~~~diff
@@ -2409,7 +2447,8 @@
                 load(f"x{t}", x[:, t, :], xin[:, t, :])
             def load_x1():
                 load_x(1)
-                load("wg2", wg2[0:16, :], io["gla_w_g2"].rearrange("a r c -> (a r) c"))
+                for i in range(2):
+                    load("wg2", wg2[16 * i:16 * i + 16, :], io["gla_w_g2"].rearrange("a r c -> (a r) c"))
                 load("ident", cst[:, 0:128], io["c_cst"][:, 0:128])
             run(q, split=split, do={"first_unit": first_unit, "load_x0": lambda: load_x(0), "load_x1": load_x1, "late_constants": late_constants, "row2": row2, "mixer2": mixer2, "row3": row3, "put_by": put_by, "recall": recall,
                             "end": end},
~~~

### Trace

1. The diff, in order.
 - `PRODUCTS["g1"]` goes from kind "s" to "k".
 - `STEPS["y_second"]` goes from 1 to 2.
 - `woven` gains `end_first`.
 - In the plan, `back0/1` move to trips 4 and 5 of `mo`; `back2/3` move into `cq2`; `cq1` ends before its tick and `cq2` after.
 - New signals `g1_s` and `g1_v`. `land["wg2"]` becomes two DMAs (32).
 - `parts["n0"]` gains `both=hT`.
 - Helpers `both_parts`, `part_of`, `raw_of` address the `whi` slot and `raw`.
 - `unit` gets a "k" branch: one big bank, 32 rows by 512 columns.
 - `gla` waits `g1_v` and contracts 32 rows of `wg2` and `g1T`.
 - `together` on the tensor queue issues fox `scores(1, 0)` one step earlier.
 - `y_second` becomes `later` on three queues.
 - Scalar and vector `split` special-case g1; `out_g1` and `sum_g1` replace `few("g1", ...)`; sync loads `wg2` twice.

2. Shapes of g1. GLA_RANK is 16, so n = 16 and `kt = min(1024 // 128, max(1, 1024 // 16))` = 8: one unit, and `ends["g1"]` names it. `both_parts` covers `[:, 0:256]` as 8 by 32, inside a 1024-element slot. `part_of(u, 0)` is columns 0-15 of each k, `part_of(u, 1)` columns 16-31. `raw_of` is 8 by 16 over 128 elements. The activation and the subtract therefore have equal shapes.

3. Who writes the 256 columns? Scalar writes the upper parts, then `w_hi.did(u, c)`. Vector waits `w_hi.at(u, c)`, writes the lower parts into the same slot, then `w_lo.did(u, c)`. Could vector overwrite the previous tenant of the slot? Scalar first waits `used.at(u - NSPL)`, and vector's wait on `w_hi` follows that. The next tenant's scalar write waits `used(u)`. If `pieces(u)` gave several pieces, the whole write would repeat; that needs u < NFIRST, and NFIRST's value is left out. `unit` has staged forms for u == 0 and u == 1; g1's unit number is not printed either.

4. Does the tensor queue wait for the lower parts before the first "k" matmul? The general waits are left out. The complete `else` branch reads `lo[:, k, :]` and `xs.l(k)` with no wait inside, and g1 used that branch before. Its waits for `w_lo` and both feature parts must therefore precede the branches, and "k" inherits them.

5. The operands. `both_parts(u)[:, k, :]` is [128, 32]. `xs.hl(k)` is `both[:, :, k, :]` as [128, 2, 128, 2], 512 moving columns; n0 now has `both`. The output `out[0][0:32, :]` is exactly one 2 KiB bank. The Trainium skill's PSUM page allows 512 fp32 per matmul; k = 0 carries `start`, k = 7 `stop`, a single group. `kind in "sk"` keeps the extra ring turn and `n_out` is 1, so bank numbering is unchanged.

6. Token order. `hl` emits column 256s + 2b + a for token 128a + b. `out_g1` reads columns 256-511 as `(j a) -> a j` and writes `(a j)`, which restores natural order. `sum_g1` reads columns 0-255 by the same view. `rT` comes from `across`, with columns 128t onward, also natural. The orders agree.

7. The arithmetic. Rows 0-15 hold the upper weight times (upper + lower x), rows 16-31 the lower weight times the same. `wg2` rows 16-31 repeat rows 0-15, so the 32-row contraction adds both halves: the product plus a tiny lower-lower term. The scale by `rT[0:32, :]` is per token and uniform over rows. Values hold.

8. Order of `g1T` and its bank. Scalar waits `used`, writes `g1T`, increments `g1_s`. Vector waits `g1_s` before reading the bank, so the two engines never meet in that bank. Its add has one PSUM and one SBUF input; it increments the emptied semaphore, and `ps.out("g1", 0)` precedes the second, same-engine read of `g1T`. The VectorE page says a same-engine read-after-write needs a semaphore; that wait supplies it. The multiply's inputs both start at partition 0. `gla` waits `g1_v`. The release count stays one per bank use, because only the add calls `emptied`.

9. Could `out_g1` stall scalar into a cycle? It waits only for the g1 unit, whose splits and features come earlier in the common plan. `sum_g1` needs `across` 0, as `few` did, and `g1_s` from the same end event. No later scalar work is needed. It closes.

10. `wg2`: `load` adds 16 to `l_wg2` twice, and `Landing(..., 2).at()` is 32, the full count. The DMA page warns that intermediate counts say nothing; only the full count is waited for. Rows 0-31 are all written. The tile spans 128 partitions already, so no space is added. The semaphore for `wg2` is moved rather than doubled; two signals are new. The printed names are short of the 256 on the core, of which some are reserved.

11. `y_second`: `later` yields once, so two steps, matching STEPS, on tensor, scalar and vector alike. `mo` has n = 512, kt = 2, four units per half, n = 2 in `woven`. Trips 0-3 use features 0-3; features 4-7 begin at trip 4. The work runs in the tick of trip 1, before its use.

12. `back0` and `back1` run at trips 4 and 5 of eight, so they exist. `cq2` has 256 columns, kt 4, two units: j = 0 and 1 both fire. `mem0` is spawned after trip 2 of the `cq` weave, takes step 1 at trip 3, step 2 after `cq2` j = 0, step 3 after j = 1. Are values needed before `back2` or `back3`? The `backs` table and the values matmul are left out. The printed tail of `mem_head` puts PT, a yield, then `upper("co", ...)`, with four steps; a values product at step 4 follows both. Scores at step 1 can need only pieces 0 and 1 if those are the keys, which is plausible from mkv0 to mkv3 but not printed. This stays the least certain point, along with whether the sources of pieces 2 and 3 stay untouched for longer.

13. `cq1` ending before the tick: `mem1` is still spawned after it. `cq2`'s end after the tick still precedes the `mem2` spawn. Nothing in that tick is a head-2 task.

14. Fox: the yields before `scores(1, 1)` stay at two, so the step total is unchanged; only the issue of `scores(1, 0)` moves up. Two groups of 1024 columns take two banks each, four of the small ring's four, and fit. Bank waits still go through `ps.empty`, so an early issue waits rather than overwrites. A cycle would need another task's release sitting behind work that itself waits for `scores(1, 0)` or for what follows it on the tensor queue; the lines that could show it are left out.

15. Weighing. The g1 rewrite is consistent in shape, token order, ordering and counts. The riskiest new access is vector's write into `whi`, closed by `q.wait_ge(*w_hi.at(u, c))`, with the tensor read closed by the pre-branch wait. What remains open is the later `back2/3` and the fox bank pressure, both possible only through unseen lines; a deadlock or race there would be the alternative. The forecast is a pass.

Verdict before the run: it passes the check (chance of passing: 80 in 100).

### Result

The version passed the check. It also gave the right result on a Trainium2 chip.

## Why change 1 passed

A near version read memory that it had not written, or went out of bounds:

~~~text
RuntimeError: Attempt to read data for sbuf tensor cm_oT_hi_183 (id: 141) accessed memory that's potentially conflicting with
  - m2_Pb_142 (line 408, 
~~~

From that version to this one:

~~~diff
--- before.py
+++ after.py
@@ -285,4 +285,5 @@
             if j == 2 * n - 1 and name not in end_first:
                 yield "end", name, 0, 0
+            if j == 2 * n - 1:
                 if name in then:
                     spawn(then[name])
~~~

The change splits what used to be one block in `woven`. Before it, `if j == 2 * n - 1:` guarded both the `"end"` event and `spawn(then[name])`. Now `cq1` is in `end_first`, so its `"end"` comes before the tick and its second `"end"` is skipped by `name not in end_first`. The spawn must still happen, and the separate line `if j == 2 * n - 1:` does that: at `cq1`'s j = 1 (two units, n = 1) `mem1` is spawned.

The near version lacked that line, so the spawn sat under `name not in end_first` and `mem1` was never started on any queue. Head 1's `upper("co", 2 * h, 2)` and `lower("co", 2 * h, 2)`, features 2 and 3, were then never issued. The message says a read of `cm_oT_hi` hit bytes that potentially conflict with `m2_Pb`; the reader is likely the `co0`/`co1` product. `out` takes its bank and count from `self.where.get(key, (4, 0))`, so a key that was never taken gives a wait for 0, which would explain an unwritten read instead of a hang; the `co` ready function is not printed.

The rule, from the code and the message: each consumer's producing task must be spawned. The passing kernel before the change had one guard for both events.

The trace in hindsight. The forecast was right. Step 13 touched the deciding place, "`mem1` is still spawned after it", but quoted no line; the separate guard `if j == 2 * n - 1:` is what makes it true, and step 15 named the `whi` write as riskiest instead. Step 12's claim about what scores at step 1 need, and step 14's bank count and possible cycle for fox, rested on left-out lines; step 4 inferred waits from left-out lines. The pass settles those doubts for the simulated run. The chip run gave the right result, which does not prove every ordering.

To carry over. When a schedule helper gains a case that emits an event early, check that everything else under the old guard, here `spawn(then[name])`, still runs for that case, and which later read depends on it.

::::

*Activity*
Find the word "goes" in the records. Copy every line it appears in.

*Answer to this problem*
 - `PRODUCTS["g1"]` goes from kind "s" to "k".
 - `STEPS["y_second"]` goes from 1 to 2.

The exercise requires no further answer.